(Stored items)
++++++++++++++++++++
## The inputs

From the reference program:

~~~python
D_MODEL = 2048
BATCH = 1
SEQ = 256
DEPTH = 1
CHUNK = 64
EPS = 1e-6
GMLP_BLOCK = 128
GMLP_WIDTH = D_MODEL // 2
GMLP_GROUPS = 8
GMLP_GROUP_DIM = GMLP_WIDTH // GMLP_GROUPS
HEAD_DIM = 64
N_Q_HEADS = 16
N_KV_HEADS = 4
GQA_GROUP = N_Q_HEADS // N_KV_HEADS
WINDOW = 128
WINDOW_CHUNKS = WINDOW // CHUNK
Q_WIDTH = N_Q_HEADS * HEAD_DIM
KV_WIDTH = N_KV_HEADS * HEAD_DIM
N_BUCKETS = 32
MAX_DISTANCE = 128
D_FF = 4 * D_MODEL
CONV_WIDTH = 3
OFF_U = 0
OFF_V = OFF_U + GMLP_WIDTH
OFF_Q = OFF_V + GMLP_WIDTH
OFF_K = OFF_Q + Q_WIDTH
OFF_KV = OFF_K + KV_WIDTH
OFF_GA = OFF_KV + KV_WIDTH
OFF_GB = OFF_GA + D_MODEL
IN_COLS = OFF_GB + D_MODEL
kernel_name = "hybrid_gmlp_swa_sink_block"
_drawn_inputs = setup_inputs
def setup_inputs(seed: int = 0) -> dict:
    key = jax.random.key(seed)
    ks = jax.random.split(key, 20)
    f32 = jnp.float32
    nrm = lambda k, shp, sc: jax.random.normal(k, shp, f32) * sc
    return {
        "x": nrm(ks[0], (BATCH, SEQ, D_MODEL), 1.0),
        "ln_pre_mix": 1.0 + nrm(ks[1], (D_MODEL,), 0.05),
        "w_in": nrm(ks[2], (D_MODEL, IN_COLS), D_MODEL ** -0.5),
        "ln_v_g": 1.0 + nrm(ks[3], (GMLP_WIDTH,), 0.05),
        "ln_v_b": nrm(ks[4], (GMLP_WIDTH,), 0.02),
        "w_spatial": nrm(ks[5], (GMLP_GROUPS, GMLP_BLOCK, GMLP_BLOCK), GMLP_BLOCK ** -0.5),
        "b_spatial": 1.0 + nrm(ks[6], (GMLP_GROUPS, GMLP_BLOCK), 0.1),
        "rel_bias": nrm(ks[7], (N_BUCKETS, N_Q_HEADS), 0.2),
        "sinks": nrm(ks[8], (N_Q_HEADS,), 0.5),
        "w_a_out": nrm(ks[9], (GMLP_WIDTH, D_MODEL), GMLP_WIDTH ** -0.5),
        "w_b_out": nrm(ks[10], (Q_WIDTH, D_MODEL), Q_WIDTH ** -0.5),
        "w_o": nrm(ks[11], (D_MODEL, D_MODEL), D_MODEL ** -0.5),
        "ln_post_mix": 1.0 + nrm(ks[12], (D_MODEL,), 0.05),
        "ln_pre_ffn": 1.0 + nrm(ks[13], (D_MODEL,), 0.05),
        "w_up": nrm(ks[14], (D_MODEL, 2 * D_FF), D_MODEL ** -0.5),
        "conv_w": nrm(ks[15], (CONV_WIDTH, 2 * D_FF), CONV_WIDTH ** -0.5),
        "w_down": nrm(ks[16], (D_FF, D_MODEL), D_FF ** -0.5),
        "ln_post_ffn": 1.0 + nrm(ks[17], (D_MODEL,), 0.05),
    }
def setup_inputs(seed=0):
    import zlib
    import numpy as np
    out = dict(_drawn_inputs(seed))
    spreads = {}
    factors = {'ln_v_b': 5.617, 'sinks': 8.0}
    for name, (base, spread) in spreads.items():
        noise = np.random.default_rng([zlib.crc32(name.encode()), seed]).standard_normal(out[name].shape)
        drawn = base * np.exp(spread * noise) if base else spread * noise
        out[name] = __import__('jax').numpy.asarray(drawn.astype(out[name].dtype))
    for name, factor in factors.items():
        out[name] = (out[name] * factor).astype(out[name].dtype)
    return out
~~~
++++++++++++++++++++
WHAT YOU SHOULD DO:
An accurate, complete transcription of the records above is needed.

ANSWER TO THIS PROBLEM:
## The inputs

From the reference program:

~~~python
D_MODEL = 2048
BATCH = 1
SEQ = 256
DEPTH = 1
CHUNK = 64
EPS = 1e-6
GMLP_BLOCK = 128
GMLP_WIDTH = D_MODEL // 2
GMLP_GROUPS = 8
GMLP_GROUP_DIM = GMLP_WIDTH // GMLP_GROUPS
HEAD_DIM = 64
N_Q_HEADS = 16
N_KV_HEADS = 4
GQA_GROUP = N_Q_HEADS // N_KV_HEADS
WINDOW = 128
WINDOW_CHUNKS = WINDOW // CHUNK
Q_WIDTH = N_Q_HEADS * HEAD_DIM
KV_WIDTH = N_KV_HEADS * HEAD_DIM
N_BUCKETS = 32
MAX_DISTANCE = 128
D_FF = 4 * D_MODEL
CONV_WIDTH = 3
OFF_U = 0
OFF_V = OFF_U + GMLP_WIDTH
OFF_Q = OFF_V + GMLP_WIDTH
OFF_K = OFF_Q + Q_WIDTH
OFF_KV = OFF_K + KV_WIDTH
OFF_GA = OFF_KV + KV_WIDTH
OFF_GB = OFF_GA + D_MODEL
IN_COLS = OFF_GB + D_MODEL
kernel_name = "hybrid_gmlp_swa_sink_block"
_drawn_inputs = setup_inputs
def setup_inputs(seed: int = 0) -> dict:
    key = jax.random.key(seed)
    ks = jax.random.split(key, 20)
    f32 = jnp.float32
    nrm = lambda k, shp, sc: jax.random.normal(k, shp, f32) * sc
    return {
        "x": nrm(ks[0], (BATCH, SEQ, D_MODEL), 1.0),
        "ln_pre_mix": 1.0 + nrm(ks[1], (D_MODEL,), 0.05),
        "w_in": nrm(ks[2], (D_MODEL, IN_COLS), D_MODEL ** -0.5),
        "ln_v_g": 1.0 + nrm(ks[3], (GMLP_WIDTH,), 0.05),
        "ln_v_b": nrm(ks[4], (GMLP_WIDTH,), 0.02),
        "w_spatial": nrm(ks[5], (GMLP_GROUPS, GMLP_BLOCK, GMLP_BLOCK), GMLP_BLOCK ** -0.5),
        "b_spatial": 1.0 + nrm(ks[6], (GMLP_GROUPS, GMLP_BLOCK), 0.1),
        "rel_bias": nrm(ks[7], (N_BUCKETS, N_Q_HEADS), 0.2),
        "sinks": nrm(ks[8], (N_Q_HEADS,), 0.5),
        "w_a_out": nrm(ks[9], (GMLP_WIDTH, D_MODEL), GMLP_WIDTH ** -0.5),
        "w_b_out": nrm(ks[10], (Q_WIDTH, D_MODEL), Q_WIDTH ** -0.5),
        "w_o": nrm(ks[11], (D_MODEL, D_MODEL), D_MODEL ** -0.5),
        "ln_post_mix": 1.0 + nrm(ks[12], (D_MODEL,), 0.05),
        "ln_pre_ffn": 1.0 + nrm(ks[13], (D_MODEL,), 0.05),
        "w_up": nrm(ks[14], (D_MODEL, 2 * D_FF), D_MODEL ** -0.5),
        "conv_w": nrm(ks[15], (CONV_WIDTH, 2 * D_FF), CONV_WIDTH ** -0.5),
        "w_down": nrm(ks[16], (D_FF, D_MODEL), D_FF ** -0.5),
        "ln_post_ffn": 1.0 + nrm(ks[17], (D_MODEL,), 0.05),
    }
def setup_inputs(seed=0):
    import zlib
    import numpy as np
    out = dict(_drawn_inputs(seed))
    spreads = {}
    factors = {'ln_v_b': 5.617, 'sinks': 8.0}
    for name, (base, spread) in spreads.items():
        noise = np.random.default_rng([zlib.crc32(name.encode()), seed]).standard_normal(out[name].shape)
        drawn = base * np.exp(spread * noise) if base else spread * noise
        out[name] = __import__('jax').numpy.asarray(drawn.astype(out[name].dtype))
    for name, factor in factors.items():
        out[name] = (out[name] * factor).astype(out[name].dtype)
    return out
~~~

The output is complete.